#### Provided data

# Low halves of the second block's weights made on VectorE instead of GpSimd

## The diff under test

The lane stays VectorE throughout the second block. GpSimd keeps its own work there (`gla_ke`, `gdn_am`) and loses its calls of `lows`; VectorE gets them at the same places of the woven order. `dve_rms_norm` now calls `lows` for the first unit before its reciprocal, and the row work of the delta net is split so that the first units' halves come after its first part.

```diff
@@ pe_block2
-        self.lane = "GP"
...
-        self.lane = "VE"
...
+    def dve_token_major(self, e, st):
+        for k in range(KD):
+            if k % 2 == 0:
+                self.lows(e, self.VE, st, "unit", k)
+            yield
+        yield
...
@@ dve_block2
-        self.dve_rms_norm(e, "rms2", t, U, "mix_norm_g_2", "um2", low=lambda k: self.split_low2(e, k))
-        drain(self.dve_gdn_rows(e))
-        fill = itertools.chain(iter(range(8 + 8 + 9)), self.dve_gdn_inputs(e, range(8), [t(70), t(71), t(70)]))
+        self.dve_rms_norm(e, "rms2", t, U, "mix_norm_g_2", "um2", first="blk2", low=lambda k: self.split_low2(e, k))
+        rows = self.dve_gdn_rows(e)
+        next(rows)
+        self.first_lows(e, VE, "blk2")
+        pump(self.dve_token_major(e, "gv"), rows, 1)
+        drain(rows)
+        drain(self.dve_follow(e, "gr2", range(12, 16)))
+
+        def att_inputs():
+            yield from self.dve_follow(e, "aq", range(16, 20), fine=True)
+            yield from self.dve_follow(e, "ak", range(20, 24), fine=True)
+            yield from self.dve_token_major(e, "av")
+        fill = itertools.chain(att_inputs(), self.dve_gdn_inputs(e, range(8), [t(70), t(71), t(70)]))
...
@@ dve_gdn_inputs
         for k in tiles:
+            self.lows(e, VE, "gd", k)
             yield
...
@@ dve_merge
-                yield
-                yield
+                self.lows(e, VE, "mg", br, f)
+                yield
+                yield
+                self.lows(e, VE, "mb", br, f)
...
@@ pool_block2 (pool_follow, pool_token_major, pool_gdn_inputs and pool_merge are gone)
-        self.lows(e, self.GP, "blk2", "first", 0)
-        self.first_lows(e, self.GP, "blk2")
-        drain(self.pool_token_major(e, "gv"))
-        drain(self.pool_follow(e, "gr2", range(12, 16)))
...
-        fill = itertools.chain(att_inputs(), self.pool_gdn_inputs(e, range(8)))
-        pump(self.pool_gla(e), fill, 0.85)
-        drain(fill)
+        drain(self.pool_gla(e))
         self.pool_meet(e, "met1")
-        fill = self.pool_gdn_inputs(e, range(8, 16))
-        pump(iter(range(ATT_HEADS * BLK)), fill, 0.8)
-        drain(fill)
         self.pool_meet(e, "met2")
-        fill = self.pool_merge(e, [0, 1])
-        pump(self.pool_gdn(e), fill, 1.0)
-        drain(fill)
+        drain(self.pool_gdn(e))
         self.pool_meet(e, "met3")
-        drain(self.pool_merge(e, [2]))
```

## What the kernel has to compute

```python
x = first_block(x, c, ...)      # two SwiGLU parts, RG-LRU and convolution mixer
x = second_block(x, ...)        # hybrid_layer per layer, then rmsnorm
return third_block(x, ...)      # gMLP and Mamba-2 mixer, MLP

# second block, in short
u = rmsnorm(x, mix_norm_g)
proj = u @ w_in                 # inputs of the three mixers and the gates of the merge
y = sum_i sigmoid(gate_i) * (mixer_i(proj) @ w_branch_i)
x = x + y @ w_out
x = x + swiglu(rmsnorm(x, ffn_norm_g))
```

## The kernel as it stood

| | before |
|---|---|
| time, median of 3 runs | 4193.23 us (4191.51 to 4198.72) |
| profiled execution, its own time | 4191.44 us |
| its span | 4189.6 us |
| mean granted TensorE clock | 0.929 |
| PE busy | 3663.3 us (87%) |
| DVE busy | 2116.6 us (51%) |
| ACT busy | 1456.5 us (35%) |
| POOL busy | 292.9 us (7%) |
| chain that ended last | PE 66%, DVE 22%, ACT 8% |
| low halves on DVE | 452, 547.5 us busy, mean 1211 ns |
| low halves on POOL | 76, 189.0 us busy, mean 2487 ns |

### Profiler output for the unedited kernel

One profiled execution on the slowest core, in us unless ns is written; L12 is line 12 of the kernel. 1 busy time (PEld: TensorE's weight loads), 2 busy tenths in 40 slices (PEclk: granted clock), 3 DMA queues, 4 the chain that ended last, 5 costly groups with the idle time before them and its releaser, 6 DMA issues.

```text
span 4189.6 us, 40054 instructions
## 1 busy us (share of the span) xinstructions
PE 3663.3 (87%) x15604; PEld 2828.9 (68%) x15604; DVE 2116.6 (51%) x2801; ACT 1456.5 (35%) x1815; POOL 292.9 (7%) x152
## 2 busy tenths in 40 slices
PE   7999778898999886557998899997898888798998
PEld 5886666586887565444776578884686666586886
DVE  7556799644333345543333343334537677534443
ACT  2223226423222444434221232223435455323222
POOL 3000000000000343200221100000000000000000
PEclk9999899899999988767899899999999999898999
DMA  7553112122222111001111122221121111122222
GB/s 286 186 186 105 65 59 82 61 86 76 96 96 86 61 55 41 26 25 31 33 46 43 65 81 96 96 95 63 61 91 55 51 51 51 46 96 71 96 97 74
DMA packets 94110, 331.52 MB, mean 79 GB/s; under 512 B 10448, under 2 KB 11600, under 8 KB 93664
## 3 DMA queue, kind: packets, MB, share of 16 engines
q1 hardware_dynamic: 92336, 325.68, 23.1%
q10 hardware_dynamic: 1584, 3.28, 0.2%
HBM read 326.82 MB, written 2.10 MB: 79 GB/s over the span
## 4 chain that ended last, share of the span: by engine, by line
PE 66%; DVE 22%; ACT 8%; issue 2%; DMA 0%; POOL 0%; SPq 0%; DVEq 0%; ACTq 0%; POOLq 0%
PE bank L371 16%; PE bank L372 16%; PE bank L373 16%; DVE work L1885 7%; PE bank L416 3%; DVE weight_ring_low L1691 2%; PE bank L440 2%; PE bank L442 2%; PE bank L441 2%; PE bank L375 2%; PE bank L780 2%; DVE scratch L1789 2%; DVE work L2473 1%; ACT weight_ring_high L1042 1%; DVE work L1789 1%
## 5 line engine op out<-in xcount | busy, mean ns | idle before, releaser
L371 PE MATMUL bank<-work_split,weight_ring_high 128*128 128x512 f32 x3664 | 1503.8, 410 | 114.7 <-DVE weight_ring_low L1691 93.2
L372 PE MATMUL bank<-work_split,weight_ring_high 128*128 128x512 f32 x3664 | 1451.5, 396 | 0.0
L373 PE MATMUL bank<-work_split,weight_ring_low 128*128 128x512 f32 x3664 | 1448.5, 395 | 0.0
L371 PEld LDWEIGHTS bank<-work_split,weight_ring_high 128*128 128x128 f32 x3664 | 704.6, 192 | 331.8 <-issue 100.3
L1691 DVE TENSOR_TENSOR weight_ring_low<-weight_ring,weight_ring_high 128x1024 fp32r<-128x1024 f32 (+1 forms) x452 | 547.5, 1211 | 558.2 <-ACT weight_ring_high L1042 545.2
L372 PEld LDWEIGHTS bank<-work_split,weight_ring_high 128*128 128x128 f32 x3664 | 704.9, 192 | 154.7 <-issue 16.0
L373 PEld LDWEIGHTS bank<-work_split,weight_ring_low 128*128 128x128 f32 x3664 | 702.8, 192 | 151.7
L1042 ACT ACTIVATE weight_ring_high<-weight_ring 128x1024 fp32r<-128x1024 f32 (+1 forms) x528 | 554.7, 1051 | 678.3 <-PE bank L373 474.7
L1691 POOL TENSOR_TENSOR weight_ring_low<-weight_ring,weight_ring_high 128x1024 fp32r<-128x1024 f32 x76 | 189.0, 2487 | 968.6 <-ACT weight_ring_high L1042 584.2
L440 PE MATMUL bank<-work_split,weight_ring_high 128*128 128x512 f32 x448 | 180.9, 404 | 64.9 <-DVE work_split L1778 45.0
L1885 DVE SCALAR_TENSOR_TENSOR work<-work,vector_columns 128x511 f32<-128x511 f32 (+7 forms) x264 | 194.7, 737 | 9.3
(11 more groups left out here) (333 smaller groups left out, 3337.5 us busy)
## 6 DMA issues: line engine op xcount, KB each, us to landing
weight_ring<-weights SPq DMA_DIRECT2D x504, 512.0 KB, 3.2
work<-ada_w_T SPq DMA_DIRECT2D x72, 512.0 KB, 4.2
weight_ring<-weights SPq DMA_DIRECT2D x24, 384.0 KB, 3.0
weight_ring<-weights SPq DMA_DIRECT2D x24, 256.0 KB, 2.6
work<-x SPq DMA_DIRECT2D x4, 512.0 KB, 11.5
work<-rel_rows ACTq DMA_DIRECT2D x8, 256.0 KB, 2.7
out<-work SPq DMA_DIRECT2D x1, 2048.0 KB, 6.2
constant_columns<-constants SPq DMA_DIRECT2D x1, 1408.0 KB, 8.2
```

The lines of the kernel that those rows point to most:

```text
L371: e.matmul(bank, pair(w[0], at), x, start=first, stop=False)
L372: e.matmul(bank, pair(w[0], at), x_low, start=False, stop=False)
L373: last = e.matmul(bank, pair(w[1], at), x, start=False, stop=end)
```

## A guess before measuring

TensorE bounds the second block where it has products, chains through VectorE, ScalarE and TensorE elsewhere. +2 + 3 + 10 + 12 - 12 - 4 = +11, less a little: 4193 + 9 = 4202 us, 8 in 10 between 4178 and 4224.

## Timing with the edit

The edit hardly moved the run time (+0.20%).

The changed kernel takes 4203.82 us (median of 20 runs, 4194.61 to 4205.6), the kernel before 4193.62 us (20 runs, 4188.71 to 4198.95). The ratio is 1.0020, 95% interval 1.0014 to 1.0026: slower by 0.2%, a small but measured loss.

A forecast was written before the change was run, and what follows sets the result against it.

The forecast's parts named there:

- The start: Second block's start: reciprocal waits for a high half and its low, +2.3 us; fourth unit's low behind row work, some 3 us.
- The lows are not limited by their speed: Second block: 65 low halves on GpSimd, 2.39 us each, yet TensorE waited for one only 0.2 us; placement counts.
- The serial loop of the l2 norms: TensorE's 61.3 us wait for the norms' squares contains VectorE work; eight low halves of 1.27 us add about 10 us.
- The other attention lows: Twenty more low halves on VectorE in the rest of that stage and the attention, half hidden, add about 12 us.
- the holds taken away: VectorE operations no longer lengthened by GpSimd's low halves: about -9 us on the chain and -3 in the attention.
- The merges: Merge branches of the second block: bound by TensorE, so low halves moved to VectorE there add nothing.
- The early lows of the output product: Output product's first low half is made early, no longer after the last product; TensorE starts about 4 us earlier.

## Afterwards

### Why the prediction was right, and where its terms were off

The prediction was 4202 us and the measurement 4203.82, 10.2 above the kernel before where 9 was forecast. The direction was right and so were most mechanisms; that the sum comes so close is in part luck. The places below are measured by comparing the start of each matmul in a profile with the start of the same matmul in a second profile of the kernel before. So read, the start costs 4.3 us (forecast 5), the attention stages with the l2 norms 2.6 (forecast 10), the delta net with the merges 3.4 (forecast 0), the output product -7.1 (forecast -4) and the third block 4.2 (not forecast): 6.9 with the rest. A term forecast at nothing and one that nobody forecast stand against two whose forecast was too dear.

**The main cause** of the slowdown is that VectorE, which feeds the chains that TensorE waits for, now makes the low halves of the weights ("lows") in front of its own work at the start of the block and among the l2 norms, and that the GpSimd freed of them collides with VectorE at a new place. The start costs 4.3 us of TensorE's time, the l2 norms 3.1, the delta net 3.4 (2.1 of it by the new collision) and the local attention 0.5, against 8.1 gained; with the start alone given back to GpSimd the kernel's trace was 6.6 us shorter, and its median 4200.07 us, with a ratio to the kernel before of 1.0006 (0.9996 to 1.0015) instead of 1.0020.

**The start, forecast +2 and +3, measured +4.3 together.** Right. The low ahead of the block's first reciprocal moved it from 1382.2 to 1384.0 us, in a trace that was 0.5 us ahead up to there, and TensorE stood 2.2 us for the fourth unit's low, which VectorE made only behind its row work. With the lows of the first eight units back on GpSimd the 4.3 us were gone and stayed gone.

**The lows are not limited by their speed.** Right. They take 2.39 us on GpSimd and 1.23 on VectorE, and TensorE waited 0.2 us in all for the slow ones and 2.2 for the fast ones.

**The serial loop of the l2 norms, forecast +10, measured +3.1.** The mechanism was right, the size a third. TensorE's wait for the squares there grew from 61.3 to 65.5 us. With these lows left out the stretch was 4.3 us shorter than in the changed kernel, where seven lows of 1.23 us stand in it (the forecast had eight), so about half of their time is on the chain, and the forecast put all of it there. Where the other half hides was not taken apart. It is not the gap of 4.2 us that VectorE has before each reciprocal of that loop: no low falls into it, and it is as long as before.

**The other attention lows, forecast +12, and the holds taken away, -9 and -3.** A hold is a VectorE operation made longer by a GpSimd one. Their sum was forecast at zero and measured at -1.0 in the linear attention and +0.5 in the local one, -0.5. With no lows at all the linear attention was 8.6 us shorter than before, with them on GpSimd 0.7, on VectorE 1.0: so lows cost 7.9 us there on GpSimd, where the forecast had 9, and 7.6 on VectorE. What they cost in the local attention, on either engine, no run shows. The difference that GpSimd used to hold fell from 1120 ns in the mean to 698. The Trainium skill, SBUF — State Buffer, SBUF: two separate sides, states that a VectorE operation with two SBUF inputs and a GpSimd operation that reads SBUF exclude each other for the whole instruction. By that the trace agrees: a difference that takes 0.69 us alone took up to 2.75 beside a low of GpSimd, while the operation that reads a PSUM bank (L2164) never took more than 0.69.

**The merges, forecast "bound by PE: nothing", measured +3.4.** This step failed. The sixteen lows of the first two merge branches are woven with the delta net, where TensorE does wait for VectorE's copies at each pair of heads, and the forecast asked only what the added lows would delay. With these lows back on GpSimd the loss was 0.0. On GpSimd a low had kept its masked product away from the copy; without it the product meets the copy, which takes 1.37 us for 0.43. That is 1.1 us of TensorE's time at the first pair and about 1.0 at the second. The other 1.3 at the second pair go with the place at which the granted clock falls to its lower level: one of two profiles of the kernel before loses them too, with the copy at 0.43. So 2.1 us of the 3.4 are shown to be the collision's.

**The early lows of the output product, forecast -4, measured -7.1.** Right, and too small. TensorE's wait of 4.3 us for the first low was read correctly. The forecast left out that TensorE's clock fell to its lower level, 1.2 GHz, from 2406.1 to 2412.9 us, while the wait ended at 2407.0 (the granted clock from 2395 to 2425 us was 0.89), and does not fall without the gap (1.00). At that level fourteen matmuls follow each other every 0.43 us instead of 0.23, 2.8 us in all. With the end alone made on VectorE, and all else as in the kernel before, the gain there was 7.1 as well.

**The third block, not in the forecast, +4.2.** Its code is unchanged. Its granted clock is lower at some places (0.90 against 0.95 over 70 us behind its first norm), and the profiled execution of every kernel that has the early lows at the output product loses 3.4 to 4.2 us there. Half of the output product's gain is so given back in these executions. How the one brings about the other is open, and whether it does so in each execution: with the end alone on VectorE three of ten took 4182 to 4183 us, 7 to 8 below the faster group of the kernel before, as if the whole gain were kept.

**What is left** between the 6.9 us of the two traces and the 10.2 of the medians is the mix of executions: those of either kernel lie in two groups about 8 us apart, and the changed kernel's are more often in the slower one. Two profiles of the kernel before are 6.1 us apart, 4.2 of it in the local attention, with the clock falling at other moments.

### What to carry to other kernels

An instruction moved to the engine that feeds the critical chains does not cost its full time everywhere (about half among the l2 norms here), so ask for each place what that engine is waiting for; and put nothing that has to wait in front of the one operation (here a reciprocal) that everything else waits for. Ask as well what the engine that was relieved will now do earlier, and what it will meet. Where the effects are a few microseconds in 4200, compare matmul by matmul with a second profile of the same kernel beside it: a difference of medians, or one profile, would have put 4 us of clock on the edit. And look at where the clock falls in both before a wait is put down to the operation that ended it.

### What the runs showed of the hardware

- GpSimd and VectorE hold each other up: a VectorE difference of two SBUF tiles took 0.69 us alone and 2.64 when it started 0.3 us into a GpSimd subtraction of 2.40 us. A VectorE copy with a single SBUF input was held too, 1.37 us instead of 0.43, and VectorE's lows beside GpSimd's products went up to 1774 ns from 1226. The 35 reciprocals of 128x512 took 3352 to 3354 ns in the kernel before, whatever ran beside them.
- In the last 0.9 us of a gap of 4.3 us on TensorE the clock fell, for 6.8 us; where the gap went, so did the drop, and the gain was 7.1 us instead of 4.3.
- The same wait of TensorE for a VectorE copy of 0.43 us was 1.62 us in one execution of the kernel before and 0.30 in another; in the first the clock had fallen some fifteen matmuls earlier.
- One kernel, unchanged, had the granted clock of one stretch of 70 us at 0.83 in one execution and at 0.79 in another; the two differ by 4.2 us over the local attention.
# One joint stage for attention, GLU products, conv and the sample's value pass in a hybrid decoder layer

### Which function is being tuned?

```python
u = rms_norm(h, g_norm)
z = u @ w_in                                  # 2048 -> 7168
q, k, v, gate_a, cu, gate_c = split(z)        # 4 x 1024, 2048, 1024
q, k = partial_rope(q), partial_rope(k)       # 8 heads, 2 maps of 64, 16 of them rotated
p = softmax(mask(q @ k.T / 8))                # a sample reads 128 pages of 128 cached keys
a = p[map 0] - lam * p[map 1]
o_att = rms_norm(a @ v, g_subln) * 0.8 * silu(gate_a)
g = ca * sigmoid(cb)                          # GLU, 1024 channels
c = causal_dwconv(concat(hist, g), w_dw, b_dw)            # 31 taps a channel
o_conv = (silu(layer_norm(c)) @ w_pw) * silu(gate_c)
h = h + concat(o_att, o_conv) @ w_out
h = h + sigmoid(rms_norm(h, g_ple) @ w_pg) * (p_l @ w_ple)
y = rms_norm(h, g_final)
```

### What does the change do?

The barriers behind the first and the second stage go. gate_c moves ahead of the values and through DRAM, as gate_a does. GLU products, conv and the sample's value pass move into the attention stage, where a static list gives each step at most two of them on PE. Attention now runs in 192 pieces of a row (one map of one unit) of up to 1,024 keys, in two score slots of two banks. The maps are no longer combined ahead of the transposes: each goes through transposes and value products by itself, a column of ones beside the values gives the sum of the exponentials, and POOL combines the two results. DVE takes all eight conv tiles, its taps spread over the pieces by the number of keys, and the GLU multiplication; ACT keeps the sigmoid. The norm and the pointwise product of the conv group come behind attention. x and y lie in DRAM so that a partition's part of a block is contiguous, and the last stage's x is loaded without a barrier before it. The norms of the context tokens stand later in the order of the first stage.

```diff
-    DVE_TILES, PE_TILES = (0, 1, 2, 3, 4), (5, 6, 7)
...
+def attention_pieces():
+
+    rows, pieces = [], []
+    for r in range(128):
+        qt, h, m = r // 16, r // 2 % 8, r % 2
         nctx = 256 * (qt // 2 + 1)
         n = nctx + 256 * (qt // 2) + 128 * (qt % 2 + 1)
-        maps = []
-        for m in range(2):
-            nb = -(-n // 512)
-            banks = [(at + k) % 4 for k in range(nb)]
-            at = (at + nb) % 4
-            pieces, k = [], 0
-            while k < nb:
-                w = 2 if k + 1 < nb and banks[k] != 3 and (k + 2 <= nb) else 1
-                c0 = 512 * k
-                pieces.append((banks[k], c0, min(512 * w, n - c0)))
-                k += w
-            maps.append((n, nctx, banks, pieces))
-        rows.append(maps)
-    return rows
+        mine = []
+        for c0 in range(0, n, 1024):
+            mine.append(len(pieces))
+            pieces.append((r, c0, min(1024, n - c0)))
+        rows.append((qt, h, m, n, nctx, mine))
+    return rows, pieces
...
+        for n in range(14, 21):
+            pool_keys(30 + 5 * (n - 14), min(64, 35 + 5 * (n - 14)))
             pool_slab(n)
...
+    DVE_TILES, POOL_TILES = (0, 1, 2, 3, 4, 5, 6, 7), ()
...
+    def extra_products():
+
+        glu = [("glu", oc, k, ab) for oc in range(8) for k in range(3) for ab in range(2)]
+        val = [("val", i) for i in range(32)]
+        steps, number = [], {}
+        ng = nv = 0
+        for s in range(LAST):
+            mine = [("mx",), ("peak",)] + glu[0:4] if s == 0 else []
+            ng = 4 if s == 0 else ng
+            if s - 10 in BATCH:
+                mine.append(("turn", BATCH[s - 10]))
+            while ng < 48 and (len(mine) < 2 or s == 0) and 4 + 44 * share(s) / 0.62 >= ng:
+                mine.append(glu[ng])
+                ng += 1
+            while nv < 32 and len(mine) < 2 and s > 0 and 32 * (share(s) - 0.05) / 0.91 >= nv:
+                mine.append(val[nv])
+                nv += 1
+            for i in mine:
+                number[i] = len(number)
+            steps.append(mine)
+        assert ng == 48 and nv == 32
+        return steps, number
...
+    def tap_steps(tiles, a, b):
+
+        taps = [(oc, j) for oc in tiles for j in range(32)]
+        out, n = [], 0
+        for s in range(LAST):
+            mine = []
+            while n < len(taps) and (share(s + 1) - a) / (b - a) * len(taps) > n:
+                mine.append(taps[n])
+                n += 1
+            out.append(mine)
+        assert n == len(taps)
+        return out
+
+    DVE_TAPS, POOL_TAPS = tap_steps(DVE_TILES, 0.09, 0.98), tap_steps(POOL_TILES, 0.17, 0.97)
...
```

########

* Exercise brief
Look through the entries for the string "squares". Every line that has it belongs in the answer.

* Answer area
- The serial loop of the l2 norms: TensorE's 61.3 us wait for the norms' squares contains VectorE work; eight low halves of 1.27 us add about 10 us.
**The serial loop of the l2 norms, forecast +10, measured +3.1.** The mechanism was right, the size a third. TensorE's wait for the squares there grew from 61.3 to 65.5 us. With these lows left out the stretch was 4.3 us shorter than in the changed kernel, where seven lows of 1.23 us stand in it (the forecast had eight), so about half of their time is on the chain, and the forecast put all of it there. Where the other half hides was not taken apart. It is not the gap of 4.2 us that VectorE has before each reciprocal of that loop: no low falls into it, and it is as long as before.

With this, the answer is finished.